[YOUR TASK]
Repeat every line that appears below, with nothing altered.

[SUPPLIED INFORMATION]
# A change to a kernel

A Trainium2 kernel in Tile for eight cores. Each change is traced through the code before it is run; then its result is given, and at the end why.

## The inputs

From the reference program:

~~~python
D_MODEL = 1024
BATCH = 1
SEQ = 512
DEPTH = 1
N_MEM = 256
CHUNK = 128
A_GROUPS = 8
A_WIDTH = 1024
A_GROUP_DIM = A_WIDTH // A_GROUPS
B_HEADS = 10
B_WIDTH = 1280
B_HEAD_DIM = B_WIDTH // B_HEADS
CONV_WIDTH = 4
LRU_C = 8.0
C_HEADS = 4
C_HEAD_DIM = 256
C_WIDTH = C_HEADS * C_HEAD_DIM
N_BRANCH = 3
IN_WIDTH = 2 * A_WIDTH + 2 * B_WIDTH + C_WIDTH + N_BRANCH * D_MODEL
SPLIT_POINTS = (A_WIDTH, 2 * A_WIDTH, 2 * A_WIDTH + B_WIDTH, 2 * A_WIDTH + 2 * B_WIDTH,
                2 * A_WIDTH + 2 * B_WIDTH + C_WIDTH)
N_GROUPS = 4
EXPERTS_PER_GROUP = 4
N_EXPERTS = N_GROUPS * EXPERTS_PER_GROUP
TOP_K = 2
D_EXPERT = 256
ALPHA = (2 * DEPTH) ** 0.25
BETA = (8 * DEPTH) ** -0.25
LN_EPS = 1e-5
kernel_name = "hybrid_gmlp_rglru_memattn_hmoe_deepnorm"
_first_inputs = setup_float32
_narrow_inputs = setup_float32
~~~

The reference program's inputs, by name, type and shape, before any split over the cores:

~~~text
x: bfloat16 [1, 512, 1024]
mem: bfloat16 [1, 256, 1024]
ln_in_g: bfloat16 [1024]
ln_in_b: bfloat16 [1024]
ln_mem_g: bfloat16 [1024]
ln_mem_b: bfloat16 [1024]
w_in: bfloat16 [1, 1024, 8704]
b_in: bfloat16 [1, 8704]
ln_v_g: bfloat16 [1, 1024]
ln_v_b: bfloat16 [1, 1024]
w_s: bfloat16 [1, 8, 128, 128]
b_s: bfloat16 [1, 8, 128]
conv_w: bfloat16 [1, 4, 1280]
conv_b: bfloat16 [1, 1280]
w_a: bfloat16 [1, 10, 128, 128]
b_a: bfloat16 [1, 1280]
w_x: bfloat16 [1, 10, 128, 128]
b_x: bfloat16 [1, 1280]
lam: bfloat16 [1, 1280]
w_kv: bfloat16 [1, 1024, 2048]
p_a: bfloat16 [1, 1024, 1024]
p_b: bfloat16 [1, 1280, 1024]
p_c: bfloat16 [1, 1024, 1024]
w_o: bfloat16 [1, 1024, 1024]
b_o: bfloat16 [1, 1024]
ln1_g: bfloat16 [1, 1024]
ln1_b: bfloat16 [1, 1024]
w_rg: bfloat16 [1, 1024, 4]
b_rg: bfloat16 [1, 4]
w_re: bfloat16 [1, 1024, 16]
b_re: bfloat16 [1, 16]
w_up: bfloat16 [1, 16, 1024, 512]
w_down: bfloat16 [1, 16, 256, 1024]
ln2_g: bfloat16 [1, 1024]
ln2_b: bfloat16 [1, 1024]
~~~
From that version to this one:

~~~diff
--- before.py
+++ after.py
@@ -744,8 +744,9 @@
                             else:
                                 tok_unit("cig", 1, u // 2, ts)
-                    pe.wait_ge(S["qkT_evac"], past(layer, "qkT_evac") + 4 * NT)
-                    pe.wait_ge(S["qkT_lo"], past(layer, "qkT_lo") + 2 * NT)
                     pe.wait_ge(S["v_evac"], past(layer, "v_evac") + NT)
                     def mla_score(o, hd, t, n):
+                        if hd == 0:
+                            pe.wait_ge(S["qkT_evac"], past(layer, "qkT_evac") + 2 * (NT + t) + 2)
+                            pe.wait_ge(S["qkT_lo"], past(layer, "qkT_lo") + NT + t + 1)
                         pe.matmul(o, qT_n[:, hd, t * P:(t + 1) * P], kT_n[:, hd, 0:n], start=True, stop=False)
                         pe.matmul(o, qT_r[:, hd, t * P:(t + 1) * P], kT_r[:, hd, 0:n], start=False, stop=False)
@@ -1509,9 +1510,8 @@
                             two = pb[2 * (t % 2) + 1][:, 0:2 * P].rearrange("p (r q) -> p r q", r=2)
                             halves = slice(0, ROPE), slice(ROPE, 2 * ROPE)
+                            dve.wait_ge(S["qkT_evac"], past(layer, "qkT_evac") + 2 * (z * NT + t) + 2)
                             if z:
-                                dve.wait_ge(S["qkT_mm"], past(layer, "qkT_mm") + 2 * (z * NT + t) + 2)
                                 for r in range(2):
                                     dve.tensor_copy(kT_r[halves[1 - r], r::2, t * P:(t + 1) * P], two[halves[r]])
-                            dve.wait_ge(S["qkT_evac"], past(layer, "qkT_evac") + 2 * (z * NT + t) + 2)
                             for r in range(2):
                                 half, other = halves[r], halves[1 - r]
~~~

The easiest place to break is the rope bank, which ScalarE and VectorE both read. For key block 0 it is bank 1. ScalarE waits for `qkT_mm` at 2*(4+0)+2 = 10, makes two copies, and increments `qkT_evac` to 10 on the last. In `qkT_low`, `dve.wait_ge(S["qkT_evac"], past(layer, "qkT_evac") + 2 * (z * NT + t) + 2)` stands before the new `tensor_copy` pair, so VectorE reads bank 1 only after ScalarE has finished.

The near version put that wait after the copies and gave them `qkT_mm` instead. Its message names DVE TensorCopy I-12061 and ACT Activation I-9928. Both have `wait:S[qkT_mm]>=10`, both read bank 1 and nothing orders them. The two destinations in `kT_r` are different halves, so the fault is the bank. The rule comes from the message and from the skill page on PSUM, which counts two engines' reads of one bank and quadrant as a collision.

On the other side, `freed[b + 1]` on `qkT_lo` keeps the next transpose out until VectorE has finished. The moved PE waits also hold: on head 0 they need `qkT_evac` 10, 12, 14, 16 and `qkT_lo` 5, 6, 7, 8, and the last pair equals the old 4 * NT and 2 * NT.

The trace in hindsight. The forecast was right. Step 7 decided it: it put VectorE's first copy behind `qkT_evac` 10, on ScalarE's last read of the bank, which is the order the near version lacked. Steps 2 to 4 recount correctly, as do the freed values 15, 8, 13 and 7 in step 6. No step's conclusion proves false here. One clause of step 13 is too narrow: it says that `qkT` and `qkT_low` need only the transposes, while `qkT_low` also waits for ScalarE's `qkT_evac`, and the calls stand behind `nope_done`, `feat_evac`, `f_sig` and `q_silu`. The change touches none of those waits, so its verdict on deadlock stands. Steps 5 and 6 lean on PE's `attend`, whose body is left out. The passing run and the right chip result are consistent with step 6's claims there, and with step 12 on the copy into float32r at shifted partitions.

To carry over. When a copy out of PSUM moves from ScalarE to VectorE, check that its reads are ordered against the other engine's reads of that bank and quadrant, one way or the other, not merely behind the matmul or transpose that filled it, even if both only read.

[SOLUTION TO THE PROBLEM]
# A change to a kernel

A Trainium2 kernel in Tile for eight cores. Each change is traced through the code before it is run; then its result is given, and at the end why.

## The inputs

From the reference program:

~~~python
D_MODEL = 1024
BATCH = 1
SEQ = 512
DEPTH = 1
N_MEM = 256
CHUNK = 128
A_GROUPS = 8
A_WIDTH = 1024
A_GROUP_DIM = A_WIDTH // A_GROUPS
B_HEADS = 10
B_WIDTH = 1280
B_HEAD_DIM = B_WIDTH // B_HEADS
CONV_WIDTH = 4
LRU_C = 8.0
C_HEADS = 4
C_HEAD_DIM = 256
C_WIDTH = C_HEADS * C_HEAD_DIM
N_BRANCH = 3
IN_WIDTH = 2 * A_WIDTH + 2 * B_WIDTH + C_WIDTH + N_BRANCH * D_MODEL
SPLIT_POINTS = (A_WIDTH, 2 * A_WIDTH, 2 * A_WIDTH + B_WIDTH, 2 * A_WIDTH + 2 * B_WIDTH,
                2 * A_WIDTH + 2 * B_WIDTH + C_WIDTH)
N_GROUPS = 4
EXPERTS_PER_GROUP = 4
N_EXPERTS = N_GROUPS * EXPERTS_PER_GROUP
TOP_K = 2
D_EXPERT = 256
ALPHA = (2 * DEPTH) ** 0.25
BETA = (8 * DEPTH) ** -0.25
LN_EPS = 1e-5
kernel_name = "hybrid_gmlp_rglru_memattn_hmoe_deepnorm"
_first_inputs = setup_float32
_narrow_inputs = setup_float32
~~~

The reference program's inputs, by name, type and shape, before any split over the cores:

~~~text
x: bfloat16 [1, 512, 1024]
mem: bfloat16 [1, 256, 1024]
ln_in_g: bfloat16 [1024]
ln_in_b: bfloat16 [1024]
ln_mem_g: bfloat16 [1024]
ln_mem_b: bfloat16 [1024]
w_in: bfloat16 [1, 1024, 8704]
b_in: bfloat16 [1, 8704]
ln_v_g: bfloat16 [1, 1024]
ln_v_b: bfloat16 [1, 1024]
w_s: bfloat16 [1, 8, 128, 128]
b_s: bfloat16 [1, 8, 128]
conv_w: bfloat16 [1, 4, 1280]
conv_b: bfloat16 [1, 1280]
w_a: bfloat16 [1, 10, 128, 128]
b_a: bfloat16 [1, 1280]
w_x: bfloat16 [1, 10, 128, 128]
b_x: bfloat16 [1, 1280]
lam: bfloat16 [1, 1280]
w_kv: bfloat16 [1, 1024, 2048]
p_a: bfloat16 [1, 1024, 1024]
p_b: bfloat16 [1, 1280, 1024]
p_c: bfloat16 [1, 1024, 1024]
w_o: bfloat16 [1, 1024, 1024]
b_o: bfloat16 [1, 1024]
ln1_g: bfloat16 [1, 1024]
ln1_b: bfloat16 [1, 1024]
w_rg: bfloat16 [1, 1024, 4]
b_rg: bfloat16 [1, 4]
w_re: bfloat16 [1, 1024, 16]
b_re: bfloat16 [1, 16]
w_up: bfloat16 [1, 16, 1024, 512]
w_down: bfloat16 [1, 16, 256, 1024]
ln2_g: bfloat16 [1, 1024]
ln2_b: bfloat16 [1, 1024]
~~~
From that version to this one:

~~~diff
--- before.py
+++ after.py
@@ -744,8 +744,9 @@
                             else:
                                 tok_unit("cig", 1, u // 2, ts)
-                    pe.wait_ge(S["qkT_evac"], past(layer, "qkT_evac") + 4 * NT)
-                    pe.wait_ge(S["qkT_lo"], past(layer, "qkT_lo") + 2 * NT)
                     pe.wait_ge(S["v_evac"], past(layer, "v_evac") + NT)
                     def mla_score(o, hd, t, n):
+                        if hd == 0:
+                            pe.wait_ge(S["qkT_evac"], past(layer, "qkT_evac") + 2 * (NT + t) + 2)
+                            pe.wait_ge(S["qkT_lo"], past(layer, "qkT_lo") + NT + t + 1)
                         pe.matmul(o, qT_n[:, hd, t * P:(t + 1) * P], kT_n[:, hd, 0:n], start=True, stop=False)
                         pe.matmul(o, qT_r[:, hd, t * P:(t + 1) * P], kT_r[:, hd, 0:n], start=False, stop=False)
@@ -1509,9 +1510,8 @@
                             two = pb[2 * (t % 2) + 1][:, 0:2 * P].rearrange("p (r q) -> p r q", r=2)
                             halves = slice(0, ROPE), slice(ROPE, 2 * ROPE)
+                            dve.wait_ge(S["qkT_evac"], past(layer, "qkT_evac") + 2 * (z * NT + t) + 2)
                             if z:
-                                dve.wait_ge(S["qkT_mm"], past(layer, "qkT_mm") + 2 * (z * NT + t) + 2)
                                 for r in range(2):
                                     dve.tensor_copy(kT_r[halves[1 - r], r::2, t * P:(t + 1) * P], two[halves[r]])
-                            dve.wait_ge(S["qkT_evac"], past(layer, "qkT_evac") + 2 * (z * NT + t) + 2)
                             for r in range(2):
                                 half, other = halves[r], halves[1 - r]
~~~

The easiest place to break is the rope bank, which ScalarE and VectorE both read. For key block 0 it is bank 1. ScalarE waits for `qkT_mm` at 2*(4+0)+2 = 10, makes two copies, and increments `qkT_evac` to 10 on the last. In `qkT_low`, `dve.wait_ge(S["qkT_evac"], past(layer, "qkT_evac") + 2 * (z * NT + t) + 2)` stands before the new `tensor_copy` pair, so VectorE reads bank 1 only after ScalarE has finished.

The near version put that wait after the copies and gave them `qkT_mm` instead. Its message names DVE TensorCopy I-12061 and ACT Activation I-9928. Both have `wait:S[qkT_mm]>=10`, both read bank 1 and nothing orders them. The two destinations in `kT_r` are different halves, so the fault is the bank. The rule comes from the message and from the skill page on PSUM, which counts two engines' reads of one bank and quadrant as a collision.

On the other side, `freed[b + 1]` on `qkT_lo` keeps the next transpose out until VectorE has finished. The moved PE waits also hold: on head 0 they need `qkT_evac` 10, 12, 14, 16 and `qkT_lo` 5, 6, 7, 8, and the last pair equals the old 4 * NT and 2 * NT.

The trace in hindsight. The forecast was right. Step 7 decided it: it put VectorE's first copy behind `qkT_evac` 10, on ScalarE's last read of the bank, which is the order the near version lacked. Steps 2 to 4 recount correctly, as do the freed values 15, 8, 13 and 7 in step 6. No step's conclusion proves false here. One clause of step 13 is too narrow: it says that `qkT` and `qkT_low` need only the transposes, while `qkT_low` also waits for ScalarE's `qkT_evac`, and the calls stand behind `nope_done`, `feat_evac`, `f_sig` and `q_silu`. The change touches none of those waits, so its verdict on deadlock stands. Steps 5 and 6 lean on PE's `attend`, whose body is left out. The passing run and the right chip result are consistent with step 6's claims there, and with step 12 on the copy into float32r at shifted partitions.

To carry over. When a copy out of PSUM moves from ScalarE to VectorE, check that its reads are ordered against the other engine's reads of that bank and quadrant, one way or the other, not merely behind the matmul or transpose that filled it, even if both only read.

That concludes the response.